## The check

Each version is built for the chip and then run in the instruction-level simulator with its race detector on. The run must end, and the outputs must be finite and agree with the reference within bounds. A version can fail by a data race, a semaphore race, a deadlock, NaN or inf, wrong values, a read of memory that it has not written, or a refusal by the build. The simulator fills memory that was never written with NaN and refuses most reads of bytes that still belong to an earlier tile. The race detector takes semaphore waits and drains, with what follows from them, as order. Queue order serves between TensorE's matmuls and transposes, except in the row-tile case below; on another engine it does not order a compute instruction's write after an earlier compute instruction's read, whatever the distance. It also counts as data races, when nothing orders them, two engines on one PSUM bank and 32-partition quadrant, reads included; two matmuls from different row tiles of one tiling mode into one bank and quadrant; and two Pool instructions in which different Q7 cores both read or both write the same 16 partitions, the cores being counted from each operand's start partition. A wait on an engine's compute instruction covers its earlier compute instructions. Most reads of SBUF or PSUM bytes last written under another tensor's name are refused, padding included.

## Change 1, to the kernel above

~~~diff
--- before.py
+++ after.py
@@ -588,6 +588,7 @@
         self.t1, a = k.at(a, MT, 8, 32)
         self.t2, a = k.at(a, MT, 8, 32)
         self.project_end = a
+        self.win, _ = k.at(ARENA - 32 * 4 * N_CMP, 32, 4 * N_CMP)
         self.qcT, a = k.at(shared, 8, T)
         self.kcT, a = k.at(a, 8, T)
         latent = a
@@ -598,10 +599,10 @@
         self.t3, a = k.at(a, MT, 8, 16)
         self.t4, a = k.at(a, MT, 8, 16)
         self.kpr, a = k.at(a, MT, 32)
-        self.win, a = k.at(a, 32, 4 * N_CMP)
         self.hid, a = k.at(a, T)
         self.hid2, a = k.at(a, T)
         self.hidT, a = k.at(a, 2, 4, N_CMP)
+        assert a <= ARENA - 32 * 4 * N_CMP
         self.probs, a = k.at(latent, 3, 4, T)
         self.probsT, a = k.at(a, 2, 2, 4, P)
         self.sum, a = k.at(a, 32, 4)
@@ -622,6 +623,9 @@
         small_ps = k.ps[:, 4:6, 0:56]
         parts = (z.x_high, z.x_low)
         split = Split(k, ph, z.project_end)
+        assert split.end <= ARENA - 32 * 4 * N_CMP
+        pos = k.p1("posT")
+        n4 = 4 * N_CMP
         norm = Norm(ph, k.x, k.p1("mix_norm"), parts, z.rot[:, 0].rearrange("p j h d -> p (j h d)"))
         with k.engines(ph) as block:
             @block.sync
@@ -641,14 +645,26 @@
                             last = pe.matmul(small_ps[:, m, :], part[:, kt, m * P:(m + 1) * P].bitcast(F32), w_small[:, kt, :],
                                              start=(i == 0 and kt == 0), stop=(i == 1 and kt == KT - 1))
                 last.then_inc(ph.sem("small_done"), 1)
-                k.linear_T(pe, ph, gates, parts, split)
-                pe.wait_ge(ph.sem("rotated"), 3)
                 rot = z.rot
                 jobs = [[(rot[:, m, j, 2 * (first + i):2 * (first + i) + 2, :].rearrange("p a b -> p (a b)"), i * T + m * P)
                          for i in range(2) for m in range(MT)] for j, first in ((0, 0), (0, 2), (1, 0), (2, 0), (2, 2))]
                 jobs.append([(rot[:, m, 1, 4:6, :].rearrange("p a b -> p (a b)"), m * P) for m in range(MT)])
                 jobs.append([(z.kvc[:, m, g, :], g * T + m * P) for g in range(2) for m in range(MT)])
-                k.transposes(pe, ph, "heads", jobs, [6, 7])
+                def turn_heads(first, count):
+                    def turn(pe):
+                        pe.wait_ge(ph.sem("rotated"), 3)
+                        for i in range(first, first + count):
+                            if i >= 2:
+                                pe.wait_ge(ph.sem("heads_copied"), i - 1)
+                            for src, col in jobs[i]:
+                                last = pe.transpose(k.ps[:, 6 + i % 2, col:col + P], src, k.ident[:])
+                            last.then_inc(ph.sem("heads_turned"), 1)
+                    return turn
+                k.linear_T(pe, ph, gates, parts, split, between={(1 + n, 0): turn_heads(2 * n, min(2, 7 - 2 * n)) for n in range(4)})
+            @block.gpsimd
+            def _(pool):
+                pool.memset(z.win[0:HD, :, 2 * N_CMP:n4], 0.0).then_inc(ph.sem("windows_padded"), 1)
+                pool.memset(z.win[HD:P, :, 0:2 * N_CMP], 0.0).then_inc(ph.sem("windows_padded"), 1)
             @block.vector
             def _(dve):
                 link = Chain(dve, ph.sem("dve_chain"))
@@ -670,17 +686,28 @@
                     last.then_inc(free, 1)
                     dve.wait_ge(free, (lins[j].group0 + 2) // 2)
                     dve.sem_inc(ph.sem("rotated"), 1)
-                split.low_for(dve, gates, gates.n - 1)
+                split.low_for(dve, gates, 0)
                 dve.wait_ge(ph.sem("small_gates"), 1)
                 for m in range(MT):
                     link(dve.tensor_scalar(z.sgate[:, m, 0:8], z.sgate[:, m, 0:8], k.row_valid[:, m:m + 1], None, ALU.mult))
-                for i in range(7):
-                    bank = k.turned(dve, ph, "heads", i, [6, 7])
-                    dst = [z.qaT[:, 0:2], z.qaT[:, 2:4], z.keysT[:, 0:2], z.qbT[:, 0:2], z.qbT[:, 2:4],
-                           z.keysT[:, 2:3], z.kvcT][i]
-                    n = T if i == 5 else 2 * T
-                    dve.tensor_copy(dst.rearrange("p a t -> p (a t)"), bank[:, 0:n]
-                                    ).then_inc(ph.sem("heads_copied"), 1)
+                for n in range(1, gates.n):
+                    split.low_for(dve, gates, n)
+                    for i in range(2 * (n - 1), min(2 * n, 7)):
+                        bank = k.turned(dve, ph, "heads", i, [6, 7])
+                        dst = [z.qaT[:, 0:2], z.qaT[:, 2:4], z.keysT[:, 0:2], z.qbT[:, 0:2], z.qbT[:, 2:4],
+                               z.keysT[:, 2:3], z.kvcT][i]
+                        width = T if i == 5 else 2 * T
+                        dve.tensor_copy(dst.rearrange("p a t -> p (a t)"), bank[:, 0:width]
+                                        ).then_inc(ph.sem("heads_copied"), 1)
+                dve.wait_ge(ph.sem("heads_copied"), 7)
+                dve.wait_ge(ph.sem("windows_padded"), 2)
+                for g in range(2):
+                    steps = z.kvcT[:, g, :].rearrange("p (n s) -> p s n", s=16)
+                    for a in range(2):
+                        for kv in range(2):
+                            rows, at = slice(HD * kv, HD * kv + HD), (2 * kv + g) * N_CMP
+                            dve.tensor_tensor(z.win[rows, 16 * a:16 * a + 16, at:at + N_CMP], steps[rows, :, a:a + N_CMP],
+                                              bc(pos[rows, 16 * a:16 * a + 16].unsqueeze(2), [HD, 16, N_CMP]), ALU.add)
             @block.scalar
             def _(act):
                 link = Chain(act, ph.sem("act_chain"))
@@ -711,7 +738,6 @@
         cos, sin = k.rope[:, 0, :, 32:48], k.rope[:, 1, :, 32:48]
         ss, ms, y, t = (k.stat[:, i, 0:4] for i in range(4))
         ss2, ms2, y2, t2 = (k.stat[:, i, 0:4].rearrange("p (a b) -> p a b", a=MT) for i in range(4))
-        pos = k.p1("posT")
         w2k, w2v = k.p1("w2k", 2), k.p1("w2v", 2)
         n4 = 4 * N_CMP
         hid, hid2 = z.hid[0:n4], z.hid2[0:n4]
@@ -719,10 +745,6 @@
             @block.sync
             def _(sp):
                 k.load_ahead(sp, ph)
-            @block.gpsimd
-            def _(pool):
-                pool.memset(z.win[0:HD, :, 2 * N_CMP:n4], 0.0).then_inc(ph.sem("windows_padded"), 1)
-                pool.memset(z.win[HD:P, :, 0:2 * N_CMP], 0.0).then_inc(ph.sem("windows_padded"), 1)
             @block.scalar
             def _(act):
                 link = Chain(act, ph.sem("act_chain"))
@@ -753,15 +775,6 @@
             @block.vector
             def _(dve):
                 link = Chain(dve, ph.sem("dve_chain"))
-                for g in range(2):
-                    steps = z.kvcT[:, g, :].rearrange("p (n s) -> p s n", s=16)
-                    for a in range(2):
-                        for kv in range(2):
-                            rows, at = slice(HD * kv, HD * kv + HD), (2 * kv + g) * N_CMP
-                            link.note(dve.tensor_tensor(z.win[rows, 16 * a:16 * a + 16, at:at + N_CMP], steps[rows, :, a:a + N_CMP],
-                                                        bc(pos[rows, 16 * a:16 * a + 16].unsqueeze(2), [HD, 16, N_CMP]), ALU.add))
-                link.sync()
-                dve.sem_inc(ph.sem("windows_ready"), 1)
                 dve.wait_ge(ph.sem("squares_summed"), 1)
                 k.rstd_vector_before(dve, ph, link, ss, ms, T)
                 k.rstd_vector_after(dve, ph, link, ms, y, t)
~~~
========================================================================
Could you write out, exactly as they stand, only the lines above that begin at the line with "jobs = [[(rot[:, m, j, 2" and stop after the line with "jobs.append([(z.kvc[:, m, g, :], g"?

                 jobs = [[(rot[:, m, j, 2 * (first + i):2 * (first + i) + 2, :].rearrange("p a b -> p (a b)"), i * T + m * P)
                          for i in range(2) for m in range(MT)] for j, first in ((0, 0), (0, 2), (1, 0), (2, 0), (2, 2))]
                 jobs.append([(rot[:, m, 1, 4:6, :].rearrange("p a b -> p (a b)"), m * P) for m in range(MT)])
                 jobs.append([(z.kvc[:, m, g, :], g * T + m * P) for g in range(2) for m in range(MT)])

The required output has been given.